▶ _About this exercise_
Look through the entries below, please, and copy every line with the word "between".

Dataset items
--------------------------------------------------

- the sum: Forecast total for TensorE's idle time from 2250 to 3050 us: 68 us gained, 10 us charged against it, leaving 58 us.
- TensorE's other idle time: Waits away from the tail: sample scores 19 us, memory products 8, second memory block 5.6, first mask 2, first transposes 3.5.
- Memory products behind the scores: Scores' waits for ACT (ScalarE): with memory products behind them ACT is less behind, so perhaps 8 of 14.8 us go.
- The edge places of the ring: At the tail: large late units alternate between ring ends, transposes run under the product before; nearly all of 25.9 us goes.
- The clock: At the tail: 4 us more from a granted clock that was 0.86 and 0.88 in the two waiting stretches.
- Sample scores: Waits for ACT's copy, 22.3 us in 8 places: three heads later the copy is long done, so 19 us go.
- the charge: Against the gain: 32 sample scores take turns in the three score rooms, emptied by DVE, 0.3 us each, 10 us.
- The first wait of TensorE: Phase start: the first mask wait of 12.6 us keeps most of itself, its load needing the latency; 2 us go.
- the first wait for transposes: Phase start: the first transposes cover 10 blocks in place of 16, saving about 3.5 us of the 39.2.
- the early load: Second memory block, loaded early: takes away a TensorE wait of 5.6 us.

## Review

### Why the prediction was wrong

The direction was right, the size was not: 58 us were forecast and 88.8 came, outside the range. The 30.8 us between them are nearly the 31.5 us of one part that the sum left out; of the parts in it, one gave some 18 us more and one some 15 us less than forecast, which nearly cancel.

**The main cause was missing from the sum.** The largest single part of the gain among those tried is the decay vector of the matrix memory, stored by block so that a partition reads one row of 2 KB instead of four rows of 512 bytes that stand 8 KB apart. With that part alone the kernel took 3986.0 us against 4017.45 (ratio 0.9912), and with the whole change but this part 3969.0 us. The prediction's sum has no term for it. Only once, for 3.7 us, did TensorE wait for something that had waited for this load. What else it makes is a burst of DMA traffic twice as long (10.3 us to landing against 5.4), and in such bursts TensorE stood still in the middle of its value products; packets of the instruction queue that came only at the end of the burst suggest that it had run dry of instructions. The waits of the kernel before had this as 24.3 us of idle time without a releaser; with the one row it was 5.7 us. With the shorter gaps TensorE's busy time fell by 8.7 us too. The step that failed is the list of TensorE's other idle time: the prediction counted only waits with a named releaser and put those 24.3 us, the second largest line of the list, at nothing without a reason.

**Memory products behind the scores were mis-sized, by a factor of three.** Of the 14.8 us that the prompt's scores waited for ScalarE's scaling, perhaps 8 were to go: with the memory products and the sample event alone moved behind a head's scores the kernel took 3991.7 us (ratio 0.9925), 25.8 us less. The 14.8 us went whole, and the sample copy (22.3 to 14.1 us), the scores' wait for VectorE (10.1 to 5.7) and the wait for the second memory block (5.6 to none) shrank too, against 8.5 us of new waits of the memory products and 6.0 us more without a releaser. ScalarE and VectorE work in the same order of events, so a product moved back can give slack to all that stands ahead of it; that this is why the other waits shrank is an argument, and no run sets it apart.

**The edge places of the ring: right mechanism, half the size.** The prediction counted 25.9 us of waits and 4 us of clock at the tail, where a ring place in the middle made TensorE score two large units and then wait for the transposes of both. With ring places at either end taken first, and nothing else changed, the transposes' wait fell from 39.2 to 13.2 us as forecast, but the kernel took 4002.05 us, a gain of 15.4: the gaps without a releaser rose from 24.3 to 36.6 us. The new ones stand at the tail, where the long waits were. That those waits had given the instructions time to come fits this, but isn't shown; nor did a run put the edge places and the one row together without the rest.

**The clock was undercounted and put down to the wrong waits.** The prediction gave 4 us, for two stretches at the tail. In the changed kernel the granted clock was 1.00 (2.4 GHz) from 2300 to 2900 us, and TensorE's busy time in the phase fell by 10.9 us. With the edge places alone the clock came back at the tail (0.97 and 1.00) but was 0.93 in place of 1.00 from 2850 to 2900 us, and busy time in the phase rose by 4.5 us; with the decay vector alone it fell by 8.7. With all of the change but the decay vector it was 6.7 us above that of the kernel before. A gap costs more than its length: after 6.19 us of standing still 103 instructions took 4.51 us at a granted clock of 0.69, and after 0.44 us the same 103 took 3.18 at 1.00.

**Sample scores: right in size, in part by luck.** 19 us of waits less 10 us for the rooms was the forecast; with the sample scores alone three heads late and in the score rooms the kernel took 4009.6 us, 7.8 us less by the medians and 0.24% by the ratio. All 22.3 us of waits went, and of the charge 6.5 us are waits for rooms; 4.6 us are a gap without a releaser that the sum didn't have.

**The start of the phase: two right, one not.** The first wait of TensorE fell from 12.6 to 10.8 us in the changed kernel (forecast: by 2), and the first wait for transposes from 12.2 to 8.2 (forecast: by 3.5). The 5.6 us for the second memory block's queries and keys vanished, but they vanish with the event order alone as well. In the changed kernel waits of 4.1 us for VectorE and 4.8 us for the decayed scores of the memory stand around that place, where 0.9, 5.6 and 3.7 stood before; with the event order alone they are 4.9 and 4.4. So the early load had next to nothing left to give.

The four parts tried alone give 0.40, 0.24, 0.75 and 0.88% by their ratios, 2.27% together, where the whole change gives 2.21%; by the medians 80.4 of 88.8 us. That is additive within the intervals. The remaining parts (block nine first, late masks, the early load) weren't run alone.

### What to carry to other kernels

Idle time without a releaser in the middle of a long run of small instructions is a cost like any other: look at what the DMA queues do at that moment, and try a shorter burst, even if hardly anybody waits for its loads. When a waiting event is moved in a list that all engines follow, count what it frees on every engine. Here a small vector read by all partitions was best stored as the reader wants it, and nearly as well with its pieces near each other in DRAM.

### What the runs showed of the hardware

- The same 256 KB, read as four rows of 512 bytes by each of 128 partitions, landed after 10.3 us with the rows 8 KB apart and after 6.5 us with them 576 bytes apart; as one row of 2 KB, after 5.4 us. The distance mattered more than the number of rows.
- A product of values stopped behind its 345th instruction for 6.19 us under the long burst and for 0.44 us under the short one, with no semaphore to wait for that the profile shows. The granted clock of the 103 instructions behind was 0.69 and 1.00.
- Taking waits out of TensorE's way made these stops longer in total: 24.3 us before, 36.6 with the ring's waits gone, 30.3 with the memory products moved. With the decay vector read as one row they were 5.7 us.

--------------------------------------------------

▶ _Result for this task_
- The edge places of the ring: At the tail: large late units alternate between ring ends, transposes run under the product before; nearly all of 25.9 us goes.
The direction was right, the size was not: 58 us were forecast and 88.8 came, outside the range. The 30.8 us between them are nearly the 31.5 us of one part that the sum left out; of the parts in it, one gave some 18 us more and one some 15 us less than forecast, which nearly cancel.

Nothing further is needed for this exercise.